Among the lines listed below, count those that include the string "pattern", and state only the count.

ENTRIES SUPPLIED =>

▬▬▬

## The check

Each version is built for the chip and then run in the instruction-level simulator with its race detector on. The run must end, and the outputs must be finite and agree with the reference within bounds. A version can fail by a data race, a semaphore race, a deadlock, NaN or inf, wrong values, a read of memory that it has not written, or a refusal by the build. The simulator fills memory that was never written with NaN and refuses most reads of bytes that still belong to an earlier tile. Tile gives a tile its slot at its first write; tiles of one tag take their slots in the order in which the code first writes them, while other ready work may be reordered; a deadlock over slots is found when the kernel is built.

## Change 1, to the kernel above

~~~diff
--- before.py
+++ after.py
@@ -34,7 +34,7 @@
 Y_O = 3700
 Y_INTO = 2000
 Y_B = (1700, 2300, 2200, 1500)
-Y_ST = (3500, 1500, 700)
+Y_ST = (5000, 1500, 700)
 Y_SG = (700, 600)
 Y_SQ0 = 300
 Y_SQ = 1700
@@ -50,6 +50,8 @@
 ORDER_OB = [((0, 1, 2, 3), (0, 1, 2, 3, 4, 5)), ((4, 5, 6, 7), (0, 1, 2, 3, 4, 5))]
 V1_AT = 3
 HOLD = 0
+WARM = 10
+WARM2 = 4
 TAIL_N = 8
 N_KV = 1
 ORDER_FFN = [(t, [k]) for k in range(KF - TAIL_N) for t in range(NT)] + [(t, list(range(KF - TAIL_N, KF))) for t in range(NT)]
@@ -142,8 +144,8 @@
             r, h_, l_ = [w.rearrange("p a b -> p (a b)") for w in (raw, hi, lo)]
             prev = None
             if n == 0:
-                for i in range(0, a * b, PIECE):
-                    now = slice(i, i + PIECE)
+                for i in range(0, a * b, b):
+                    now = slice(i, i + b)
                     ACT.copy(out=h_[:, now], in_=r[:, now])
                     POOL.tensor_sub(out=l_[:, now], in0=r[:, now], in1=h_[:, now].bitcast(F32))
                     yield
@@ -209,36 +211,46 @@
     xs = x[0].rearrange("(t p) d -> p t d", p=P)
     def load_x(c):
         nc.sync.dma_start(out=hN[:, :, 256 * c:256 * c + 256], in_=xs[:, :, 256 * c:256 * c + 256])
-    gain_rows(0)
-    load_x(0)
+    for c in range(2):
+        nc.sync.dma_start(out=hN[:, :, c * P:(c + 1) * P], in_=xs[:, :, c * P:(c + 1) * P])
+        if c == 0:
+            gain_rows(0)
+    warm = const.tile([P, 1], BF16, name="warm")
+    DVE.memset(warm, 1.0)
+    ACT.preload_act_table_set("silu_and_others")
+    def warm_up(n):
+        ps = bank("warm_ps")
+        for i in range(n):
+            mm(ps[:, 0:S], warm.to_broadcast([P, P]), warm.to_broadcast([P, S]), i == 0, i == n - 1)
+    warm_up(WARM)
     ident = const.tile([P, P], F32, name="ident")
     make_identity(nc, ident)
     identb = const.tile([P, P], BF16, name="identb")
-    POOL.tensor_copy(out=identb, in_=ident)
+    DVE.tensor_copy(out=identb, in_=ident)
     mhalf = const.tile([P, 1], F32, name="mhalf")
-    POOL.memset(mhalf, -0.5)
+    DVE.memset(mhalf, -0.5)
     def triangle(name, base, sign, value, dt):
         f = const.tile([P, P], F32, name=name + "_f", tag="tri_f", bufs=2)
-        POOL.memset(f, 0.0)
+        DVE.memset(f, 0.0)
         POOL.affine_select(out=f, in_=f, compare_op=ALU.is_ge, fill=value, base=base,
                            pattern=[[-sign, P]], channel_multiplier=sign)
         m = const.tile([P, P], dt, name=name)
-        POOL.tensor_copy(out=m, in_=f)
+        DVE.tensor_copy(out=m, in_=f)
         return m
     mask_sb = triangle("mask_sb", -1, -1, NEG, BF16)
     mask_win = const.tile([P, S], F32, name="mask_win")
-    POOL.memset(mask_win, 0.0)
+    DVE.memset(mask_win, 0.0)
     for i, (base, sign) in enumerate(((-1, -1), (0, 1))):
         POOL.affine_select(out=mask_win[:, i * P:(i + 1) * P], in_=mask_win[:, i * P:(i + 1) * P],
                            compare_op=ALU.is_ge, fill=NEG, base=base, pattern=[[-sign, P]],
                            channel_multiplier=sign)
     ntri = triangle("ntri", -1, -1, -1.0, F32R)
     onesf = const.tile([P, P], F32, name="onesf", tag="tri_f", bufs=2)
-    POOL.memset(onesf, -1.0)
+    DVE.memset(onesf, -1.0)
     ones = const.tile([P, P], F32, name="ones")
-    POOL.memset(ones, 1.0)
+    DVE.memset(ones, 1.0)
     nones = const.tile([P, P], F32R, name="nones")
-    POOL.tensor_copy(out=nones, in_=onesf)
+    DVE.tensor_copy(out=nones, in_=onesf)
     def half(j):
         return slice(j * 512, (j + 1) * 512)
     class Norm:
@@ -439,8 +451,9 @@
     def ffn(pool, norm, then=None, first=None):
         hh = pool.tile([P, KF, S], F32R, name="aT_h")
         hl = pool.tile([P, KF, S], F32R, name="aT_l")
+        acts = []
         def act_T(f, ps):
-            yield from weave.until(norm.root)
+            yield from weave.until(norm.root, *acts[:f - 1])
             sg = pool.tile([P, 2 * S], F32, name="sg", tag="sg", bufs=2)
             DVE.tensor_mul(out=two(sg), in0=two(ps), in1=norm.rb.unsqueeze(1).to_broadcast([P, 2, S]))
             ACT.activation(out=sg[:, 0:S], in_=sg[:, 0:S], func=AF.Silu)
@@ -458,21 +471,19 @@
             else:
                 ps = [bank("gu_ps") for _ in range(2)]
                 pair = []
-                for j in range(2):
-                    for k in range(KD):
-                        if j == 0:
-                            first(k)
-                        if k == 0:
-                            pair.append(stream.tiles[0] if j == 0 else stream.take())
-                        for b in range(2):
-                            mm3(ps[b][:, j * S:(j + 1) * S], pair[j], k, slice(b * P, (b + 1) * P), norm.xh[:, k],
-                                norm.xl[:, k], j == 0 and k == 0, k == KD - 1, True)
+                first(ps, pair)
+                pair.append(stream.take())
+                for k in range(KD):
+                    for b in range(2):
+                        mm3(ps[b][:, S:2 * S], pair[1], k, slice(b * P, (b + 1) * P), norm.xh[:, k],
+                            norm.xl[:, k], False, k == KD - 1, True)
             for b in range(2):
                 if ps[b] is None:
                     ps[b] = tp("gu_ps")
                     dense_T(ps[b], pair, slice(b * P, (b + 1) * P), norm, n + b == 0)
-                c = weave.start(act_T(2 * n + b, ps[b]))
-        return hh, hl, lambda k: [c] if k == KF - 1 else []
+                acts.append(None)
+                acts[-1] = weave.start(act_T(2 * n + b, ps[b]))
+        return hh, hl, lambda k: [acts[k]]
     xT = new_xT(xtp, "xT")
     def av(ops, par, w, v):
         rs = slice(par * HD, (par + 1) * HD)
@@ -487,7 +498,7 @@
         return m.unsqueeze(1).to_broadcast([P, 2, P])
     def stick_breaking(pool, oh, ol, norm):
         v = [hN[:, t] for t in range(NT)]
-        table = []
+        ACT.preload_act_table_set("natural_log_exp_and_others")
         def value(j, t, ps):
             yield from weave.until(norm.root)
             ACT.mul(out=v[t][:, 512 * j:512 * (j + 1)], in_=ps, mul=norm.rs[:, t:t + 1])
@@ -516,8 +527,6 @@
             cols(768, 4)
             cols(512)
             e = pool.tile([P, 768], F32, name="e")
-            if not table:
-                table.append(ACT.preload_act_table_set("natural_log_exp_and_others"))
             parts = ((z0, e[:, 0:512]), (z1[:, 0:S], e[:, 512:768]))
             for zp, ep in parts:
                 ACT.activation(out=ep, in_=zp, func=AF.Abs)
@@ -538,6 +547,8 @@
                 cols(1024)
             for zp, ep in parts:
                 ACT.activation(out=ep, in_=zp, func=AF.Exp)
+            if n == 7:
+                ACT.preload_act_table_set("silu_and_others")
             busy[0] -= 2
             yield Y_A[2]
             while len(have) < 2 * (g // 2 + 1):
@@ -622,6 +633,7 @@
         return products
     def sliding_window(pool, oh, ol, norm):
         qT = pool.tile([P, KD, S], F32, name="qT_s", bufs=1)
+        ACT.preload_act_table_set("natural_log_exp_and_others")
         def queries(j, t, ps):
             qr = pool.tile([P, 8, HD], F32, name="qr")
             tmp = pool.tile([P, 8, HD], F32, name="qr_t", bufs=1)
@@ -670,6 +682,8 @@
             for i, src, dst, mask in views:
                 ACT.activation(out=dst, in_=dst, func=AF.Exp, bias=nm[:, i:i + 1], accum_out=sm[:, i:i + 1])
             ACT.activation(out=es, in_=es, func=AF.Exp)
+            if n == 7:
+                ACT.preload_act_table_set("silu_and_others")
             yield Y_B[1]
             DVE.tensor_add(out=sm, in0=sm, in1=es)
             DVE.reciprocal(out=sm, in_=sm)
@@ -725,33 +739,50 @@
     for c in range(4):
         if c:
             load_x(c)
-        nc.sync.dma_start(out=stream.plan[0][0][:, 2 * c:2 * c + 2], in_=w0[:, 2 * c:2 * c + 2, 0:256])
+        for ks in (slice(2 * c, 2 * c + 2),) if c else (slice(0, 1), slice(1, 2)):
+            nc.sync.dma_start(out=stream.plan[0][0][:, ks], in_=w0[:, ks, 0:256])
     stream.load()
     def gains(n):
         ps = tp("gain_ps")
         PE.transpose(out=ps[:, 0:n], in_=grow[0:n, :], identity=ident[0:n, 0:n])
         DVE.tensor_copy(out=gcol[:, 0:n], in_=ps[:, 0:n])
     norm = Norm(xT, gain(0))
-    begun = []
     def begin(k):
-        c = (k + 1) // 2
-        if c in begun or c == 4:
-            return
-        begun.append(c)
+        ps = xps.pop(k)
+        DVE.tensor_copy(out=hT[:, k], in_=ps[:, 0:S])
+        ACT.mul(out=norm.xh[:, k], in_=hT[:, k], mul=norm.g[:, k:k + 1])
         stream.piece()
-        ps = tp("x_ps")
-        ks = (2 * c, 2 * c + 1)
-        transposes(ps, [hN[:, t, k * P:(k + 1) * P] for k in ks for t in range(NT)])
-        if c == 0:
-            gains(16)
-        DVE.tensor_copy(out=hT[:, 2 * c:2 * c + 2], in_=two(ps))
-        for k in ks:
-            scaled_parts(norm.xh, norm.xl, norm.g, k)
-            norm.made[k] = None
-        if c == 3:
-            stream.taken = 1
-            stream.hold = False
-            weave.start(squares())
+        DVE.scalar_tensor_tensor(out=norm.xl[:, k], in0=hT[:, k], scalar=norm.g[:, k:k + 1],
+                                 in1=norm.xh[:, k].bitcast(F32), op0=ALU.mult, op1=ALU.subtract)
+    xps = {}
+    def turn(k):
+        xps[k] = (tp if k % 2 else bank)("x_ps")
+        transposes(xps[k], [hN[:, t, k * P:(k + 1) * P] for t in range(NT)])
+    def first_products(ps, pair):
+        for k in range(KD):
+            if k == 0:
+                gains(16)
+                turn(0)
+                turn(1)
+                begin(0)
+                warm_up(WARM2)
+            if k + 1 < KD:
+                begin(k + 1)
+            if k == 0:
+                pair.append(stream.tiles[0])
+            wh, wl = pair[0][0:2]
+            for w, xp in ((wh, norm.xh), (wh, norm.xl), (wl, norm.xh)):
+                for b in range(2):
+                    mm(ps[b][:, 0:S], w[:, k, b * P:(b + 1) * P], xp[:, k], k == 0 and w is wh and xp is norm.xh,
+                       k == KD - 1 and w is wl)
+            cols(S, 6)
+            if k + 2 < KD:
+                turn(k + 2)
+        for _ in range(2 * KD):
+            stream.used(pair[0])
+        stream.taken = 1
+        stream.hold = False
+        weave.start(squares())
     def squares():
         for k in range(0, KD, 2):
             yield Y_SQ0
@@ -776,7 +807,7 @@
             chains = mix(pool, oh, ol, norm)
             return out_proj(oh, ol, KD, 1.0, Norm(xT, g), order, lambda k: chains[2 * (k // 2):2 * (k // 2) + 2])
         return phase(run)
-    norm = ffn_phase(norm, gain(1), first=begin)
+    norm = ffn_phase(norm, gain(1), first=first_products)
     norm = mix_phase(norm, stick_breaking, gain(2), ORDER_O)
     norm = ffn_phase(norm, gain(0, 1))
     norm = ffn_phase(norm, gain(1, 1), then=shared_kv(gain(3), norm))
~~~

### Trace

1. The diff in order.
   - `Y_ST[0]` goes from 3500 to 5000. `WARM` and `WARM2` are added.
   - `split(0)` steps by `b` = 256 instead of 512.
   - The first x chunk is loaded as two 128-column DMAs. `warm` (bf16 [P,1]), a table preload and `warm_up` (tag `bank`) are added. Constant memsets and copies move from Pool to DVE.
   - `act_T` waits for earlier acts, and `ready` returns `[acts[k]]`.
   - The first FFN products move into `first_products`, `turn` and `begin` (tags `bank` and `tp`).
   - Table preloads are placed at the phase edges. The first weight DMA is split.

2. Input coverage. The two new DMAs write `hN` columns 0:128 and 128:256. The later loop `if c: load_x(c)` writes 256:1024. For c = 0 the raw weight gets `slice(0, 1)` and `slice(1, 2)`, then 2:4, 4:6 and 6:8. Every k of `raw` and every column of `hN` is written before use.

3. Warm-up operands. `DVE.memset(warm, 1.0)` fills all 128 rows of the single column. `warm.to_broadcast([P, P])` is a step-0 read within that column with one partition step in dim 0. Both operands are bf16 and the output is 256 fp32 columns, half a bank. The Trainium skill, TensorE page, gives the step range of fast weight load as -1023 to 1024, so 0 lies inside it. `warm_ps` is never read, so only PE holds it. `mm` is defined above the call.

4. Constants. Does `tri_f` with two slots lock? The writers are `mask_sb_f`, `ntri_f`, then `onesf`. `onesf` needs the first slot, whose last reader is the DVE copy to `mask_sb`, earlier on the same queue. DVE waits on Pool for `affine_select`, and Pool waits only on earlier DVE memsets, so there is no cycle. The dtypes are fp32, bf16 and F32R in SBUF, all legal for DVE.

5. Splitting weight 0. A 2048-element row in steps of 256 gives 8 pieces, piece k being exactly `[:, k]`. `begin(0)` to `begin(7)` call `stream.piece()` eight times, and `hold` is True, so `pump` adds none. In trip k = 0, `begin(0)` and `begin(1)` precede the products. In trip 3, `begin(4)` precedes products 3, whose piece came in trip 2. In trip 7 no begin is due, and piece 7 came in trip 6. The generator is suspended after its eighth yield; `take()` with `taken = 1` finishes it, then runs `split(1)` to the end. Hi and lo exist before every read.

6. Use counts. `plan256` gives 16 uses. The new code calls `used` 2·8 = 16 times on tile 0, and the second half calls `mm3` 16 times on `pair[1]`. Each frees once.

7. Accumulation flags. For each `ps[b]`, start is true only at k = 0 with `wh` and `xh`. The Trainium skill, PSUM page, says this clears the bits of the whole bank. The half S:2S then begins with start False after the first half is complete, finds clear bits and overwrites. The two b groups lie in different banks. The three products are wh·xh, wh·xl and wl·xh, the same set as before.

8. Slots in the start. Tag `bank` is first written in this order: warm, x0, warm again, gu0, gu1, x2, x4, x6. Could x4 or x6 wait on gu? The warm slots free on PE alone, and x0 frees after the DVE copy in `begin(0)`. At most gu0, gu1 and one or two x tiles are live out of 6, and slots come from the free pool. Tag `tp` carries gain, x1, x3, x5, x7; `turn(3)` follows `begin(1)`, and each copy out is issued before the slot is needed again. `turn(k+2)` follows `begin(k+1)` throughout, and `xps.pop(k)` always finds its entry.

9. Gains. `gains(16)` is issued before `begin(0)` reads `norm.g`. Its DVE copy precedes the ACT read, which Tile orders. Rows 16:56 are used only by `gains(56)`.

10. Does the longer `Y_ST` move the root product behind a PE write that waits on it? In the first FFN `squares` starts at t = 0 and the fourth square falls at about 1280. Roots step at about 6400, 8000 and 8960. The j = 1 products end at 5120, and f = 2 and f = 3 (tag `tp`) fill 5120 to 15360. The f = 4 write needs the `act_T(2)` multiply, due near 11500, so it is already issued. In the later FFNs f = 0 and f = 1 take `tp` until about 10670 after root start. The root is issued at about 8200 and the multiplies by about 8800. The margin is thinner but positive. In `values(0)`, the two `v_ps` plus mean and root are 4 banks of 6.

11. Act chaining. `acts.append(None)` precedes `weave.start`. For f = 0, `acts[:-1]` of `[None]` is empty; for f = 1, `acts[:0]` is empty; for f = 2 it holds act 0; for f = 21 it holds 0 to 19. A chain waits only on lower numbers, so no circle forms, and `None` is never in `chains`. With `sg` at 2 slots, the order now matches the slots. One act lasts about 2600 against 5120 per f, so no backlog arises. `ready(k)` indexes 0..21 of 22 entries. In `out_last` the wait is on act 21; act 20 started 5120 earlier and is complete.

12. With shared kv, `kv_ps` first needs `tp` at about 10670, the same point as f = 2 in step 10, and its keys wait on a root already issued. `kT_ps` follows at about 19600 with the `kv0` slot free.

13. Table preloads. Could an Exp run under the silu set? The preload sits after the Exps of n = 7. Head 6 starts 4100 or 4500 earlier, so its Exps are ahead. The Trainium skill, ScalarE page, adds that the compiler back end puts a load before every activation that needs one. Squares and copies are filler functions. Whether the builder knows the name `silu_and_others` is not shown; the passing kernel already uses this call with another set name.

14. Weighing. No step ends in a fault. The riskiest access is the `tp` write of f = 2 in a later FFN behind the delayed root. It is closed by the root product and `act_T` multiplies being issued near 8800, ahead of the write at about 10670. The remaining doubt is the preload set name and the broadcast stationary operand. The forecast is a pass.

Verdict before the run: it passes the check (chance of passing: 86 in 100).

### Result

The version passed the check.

▬▬▬

RESULT OF THE TASK =>
2